*** Opening PROVIDED RECORDS ***
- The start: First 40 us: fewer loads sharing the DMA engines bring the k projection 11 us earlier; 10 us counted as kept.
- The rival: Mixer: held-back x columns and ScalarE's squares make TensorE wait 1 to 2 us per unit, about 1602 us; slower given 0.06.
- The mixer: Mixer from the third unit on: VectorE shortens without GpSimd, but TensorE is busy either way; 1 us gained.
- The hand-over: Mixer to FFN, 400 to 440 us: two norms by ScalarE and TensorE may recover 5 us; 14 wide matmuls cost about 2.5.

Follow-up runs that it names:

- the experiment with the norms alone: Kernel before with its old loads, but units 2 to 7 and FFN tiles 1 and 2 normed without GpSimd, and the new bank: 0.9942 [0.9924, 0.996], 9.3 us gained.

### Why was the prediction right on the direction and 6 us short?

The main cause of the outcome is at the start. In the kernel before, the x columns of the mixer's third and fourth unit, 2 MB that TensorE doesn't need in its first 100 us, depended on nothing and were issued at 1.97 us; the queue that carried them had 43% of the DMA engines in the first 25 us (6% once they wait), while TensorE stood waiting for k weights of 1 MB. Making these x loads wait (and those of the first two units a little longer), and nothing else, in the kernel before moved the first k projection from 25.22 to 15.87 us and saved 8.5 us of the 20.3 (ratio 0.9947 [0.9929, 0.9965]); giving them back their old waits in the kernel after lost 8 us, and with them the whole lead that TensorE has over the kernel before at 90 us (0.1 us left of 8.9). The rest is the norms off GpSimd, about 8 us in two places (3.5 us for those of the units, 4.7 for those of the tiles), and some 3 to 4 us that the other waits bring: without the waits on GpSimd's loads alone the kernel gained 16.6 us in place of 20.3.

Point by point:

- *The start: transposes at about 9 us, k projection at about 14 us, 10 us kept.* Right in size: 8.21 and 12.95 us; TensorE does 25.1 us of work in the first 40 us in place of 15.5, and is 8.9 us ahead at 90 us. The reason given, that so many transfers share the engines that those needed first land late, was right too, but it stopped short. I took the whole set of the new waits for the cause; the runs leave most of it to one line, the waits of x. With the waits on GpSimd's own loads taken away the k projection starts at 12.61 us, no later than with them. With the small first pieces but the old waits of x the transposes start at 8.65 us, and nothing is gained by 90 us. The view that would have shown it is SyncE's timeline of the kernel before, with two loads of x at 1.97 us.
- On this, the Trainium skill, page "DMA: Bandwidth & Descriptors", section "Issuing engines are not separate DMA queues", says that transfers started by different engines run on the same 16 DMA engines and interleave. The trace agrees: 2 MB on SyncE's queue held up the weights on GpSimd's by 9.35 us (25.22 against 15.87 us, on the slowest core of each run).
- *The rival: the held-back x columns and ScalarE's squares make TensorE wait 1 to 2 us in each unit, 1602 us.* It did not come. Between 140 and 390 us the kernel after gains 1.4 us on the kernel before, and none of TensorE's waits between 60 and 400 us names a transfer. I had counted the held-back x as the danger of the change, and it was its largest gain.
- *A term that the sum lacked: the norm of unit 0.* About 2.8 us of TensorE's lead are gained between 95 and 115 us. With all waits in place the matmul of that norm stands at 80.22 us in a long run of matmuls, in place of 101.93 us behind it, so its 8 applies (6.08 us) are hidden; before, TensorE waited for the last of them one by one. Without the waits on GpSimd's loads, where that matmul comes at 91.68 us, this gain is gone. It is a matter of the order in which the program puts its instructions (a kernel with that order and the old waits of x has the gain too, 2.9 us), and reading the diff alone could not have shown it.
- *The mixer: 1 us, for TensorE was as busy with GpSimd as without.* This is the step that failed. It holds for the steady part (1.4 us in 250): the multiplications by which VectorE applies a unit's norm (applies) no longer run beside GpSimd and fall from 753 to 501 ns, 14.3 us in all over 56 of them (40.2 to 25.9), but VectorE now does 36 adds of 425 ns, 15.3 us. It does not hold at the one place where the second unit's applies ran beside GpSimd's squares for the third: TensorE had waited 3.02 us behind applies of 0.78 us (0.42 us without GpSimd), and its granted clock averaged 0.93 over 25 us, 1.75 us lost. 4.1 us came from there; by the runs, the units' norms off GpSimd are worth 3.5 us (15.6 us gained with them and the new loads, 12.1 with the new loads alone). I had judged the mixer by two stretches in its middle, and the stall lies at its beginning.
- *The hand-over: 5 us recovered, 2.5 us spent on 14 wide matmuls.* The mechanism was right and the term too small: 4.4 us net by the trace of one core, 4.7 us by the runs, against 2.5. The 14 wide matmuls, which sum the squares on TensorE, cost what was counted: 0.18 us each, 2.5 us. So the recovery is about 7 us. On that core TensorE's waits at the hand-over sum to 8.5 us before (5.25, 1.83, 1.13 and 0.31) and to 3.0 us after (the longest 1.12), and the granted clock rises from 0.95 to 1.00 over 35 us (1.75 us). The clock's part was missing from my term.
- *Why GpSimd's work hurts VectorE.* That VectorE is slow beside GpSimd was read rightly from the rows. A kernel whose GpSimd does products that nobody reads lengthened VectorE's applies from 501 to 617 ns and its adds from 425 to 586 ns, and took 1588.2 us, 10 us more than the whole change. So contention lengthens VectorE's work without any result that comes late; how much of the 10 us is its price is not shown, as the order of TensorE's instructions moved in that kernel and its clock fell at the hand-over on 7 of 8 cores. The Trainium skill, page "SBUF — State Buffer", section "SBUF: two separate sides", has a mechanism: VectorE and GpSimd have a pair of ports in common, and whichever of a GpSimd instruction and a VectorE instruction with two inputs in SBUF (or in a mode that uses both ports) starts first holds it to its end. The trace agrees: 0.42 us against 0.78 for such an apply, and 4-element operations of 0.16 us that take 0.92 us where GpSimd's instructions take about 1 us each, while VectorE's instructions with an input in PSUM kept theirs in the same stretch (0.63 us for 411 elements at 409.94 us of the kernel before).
*** Closing PROVIDED RECORDS ***
* [GOAL OF THE EXERCISE]: Word for word, set down the lines from the beginning of the records through the line that holds "- the experiment". Leave out the rest.

* [OUTPUT OF THE EXERCISE]:
- The start: First 40 us: fewer loads sharing the DMA engines bring the k projection 11 us earlier; 10 us counted as kept.
- The rival: Mixer: held-back x columns and ScalarE's squares make TensorE wait 1 to 2 us per unit, about 1602 us; slower given 0.06.
- The mixer: Mixer from the third unit on: VectorE shortens without GpSimd, but TensorE is busy either way; 1 us gained.
- The hand-over: Mixer to FFN, 400 to 440 us: two norms by ScalarE and TensorE may recover 5 us; 14 wide matmuls cost about 2.5.

Follow-up runs that it names:

- the experiment with the norms alone: Kernel before with its old loads, but units 2 to 7 and FFN tiles 1 and 2 normed without GpSimd, and the new bank: 0.9942 [0.9924, 0.996], 9.3 us gained.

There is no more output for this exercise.